:: Required work ::
Below are several entries. Transcribe exactly those lines that fall from the one with "- PE context: adds" through the one with "2. Who owns", end lines included.
Material shown START
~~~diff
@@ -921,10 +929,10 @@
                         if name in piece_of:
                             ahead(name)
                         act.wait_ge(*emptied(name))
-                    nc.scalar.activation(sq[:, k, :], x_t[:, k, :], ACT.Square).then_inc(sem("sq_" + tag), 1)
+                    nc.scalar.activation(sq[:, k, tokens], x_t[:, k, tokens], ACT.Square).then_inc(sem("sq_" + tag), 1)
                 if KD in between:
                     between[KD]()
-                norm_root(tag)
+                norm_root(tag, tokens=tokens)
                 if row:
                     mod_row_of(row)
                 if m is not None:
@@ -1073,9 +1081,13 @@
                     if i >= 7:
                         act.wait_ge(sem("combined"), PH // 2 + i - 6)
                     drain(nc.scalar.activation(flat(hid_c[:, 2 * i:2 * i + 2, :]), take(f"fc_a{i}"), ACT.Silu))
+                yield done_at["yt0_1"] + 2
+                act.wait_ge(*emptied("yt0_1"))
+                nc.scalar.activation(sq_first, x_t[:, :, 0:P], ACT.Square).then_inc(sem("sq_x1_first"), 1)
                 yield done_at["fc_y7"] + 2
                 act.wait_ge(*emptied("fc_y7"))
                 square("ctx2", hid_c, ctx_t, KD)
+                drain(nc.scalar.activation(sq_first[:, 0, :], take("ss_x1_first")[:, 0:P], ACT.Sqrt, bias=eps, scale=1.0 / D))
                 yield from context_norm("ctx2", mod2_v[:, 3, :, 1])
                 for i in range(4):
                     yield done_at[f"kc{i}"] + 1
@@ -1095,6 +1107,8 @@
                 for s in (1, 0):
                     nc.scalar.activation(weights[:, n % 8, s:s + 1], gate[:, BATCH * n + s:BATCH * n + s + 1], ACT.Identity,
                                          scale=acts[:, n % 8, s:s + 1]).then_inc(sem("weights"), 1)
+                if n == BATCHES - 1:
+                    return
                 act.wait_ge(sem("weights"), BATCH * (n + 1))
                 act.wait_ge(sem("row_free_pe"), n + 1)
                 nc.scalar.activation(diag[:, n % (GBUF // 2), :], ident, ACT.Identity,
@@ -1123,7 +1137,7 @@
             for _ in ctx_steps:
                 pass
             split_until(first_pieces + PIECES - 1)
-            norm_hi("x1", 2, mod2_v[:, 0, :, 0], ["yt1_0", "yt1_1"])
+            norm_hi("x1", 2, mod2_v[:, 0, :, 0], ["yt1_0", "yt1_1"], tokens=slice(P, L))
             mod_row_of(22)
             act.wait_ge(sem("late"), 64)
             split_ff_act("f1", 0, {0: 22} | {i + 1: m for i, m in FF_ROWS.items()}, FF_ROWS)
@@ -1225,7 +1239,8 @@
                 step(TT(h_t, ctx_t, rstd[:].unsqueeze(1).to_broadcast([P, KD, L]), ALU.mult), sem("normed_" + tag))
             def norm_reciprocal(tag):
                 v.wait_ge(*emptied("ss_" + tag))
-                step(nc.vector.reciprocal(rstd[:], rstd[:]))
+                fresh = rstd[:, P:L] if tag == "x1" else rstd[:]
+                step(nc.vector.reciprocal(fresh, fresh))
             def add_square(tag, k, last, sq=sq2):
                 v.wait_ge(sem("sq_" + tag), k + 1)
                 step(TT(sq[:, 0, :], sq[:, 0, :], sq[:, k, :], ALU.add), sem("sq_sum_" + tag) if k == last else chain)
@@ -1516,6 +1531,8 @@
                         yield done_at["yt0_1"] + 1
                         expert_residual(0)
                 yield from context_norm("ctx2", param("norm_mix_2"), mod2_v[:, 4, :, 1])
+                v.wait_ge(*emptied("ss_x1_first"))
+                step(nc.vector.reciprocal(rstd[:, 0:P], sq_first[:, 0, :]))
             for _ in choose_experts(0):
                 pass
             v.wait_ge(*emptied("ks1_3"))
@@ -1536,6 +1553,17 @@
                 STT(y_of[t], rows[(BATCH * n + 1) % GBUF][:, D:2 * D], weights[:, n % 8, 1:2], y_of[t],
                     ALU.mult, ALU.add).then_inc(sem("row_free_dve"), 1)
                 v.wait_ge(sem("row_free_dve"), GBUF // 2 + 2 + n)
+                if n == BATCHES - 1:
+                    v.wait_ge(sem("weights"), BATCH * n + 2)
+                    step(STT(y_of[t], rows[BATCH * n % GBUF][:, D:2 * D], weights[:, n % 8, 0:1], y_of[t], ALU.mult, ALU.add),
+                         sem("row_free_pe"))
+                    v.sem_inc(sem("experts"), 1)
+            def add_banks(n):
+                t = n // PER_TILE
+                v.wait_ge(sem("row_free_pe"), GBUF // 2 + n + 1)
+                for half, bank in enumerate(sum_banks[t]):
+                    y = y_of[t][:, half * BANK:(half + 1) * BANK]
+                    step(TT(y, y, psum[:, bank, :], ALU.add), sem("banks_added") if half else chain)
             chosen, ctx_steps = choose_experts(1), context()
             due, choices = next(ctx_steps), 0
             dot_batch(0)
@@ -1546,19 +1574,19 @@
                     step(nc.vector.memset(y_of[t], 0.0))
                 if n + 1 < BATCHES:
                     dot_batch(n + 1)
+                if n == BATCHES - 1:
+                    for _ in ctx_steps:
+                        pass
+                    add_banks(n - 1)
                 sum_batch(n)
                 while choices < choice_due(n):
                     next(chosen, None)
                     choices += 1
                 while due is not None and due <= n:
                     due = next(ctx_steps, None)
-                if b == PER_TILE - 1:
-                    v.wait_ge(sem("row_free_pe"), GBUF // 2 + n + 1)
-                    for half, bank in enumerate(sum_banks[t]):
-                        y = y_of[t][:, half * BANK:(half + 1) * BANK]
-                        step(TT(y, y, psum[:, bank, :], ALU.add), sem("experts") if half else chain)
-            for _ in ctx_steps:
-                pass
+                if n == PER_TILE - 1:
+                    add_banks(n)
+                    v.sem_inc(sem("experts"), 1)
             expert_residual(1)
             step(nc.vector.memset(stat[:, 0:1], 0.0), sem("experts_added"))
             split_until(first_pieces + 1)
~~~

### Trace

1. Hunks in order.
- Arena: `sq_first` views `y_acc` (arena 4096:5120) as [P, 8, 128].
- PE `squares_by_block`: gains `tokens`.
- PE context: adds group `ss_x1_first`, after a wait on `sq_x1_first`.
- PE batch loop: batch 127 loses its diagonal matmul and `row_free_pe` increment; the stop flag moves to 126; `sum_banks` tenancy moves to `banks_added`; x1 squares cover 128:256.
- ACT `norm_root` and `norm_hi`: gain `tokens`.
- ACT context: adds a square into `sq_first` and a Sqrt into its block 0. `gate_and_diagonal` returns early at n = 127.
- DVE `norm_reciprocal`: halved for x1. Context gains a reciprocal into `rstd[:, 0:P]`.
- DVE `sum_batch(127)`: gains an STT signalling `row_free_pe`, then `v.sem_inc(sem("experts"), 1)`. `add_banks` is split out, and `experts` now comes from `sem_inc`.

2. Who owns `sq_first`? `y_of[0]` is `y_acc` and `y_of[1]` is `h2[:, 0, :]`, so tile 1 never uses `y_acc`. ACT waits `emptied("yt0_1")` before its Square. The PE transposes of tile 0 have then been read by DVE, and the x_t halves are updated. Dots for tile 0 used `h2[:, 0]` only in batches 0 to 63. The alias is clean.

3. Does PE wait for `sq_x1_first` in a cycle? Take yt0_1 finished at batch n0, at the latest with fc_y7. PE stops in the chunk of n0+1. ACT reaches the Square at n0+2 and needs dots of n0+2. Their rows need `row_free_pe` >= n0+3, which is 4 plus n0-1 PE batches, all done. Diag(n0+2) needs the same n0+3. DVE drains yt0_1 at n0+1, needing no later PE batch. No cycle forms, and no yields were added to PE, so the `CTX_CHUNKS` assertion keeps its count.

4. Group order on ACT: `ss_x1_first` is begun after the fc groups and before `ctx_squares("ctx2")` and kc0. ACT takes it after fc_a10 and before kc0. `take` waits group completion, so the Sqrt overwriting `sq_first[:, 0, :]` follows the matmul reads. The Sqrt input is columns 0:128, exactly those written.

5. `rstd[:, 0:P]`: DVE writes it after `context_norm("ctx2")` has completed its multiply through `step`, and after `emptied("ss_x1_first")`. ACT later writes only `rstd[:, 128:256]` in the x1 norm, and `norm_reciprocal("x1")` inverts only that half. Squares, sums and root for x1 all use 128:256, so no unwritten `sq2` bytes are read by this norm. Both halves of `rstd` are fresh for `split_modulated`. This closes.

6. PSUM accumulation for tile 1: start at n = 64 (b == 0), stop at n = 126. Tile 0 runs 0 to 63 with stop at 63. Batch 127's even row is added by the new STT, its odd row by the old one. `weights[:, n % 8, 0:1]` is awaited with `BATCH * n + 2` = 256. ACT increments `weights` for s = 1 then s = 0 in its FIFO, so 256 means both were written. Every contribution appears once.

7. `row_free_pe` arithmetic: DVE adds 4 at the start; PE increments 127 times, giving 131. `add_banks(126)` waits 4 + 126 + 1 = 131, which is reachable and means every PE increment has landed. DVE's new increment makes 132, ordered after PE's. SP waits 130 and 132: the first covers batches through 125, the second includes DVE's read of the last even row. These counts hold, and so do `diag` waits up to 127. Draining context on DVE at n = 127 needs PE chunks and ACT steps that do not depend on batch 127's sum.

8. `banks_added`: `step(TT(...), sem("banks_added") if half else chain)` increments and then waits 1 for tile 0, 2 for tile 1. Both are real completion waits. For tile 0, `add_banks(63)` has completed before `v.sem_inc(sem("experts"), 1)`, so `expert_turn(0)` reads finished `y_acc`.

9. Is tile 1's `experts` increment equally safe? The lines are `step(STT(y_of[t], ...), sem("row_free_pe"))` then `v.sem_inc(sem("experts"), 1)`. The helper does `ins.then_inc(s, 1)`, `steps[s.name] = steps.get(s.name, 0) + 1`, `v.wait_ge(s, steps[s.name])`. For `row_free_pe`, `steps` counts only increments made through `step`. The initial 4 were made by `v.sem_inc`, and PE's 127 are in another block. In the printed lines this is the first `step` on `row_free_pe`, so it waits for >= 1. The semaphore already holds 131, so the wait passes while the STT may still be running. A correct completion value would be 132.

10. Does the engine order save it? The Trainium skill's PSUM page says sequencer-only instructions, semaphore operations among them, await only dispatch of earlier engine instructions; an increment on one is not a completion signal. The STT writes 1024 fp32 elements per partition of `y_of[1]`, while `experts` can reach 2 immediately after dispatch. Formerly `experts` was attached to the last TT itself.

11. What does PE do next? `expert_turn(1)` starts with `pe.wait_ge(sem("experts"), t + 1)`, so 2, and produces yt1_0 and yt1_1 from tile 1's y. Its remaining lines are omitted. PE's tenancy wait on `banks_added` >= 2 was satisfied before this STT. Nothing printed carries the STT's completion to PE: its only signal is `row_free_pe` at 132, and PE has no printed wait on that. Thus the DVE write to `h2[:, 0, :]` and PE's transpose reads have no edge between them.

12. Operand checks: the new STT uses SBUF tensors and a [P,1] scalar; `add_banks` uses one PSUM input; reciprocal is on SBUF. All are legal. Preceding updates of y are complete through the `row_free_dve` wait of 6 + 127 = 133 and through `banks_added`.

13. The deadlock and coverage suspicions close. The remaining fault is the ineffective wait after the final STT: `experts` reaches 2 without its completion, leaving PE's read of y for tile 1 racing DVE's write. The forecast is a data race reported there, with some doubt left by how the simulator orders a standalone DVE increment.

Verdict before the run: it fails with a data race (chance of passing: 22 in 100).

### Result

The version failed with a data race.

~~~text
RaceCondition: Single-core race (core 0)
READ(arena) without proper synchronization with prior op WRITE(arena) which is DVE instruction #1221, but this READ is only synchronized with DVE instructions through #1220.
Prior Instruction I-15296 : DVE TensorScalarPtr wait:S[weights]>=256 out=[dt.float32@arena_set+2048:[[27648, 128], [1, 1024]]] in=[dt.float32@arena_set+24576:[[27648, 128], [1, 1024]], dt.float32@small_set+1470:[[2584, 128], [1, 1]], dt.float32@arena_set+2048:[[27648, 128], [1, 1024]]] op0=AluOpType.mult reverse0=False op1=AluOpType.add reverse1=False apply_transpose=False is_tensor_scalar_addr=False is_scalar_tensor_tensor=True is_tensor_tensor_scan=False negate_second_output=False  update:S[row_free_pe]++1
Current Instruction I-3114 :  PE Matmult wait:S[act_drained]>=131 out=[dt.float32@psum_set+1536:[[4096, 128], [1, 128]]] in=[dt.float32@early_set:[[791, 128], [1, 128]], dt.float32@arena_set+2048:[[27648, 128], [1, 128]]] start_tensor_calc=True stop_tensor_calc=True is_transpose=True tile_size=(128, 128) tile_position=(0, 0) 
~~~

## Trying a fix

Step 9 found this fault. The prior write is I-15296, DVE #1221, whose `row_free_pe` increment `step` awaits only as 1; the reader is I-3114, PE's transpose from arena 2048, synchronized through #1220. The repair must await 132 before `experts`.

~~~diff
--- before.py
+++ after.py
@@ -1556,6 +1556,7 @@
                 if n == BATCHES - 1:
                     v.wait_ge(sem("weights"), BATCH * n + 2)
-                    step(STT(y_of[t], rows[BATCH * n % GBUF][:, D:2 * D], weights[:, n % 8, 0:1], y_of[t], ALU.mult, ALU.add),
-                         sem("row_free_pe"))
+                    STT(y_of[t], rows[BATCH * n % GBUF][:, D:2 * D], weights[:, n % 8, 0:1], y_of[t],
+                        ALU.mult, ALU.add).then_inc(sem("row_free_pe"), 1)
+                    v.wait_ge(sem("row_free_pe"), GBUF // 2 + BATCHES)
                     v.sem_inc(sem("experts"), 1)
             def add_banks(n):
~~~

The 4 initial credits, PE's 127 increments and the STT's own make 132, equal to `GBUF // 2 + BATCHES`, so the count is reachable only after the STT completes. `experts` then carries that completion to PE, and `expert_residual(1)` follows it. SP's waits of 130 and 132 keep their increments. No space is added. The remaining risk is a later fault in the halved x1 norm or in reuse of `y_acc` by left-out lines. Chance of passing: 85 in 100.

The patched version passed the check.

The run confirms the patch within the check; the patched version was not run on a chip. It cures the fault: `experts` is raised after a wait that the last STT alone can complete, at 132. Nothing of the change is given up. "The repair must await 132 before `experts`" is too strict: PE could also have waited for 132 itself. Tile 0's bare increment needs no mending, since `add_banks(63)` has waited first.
Material shown END
:: Exercise response ::
- PE context: adds group `ss_x1_first`, after a wait on `sq_x1_first`.
- PE batch loop: batch 127 loses its diagonal matmul and `row_free_pe` increment; the stop flag moves to 126; `sum_banks` tenancy moves to `banks_added`; x1 squares cover 128:256.
- ACT `norm_root` and `norm_hi`: gain `tokens`.
- ACT context: adds a square into `sq_first` and a Sqrt into its block 0. `gate_and_diagonal` returns early at n = 127.
- DVE `norm_reciprocal`: halved for x1. Context gains a reciprocal into `rstd[:, 0:P]`.
- DVE `sum_batch(127)`: gains an STT signalling `row_free_pe`, then `v.sem_inc(sem("experts"), 1)`. `add_banks` is split out, and `experts` now comes from `sem_inc`.

2. Who owns `sq_first`? `y_of[0]` is `y_acc` and `y_of[1]` is `h2[:, 0, :]`, so tile 1 never uses `y_acc`. ACT waits `emptied("yt0_1")` before its Square. The PE transposes of tile 0 have then been read by DVE, and the x_t halves are updated. Dots for tile 0 used `h2[:, 0]` only in batches 0 to 63. The alias is clean.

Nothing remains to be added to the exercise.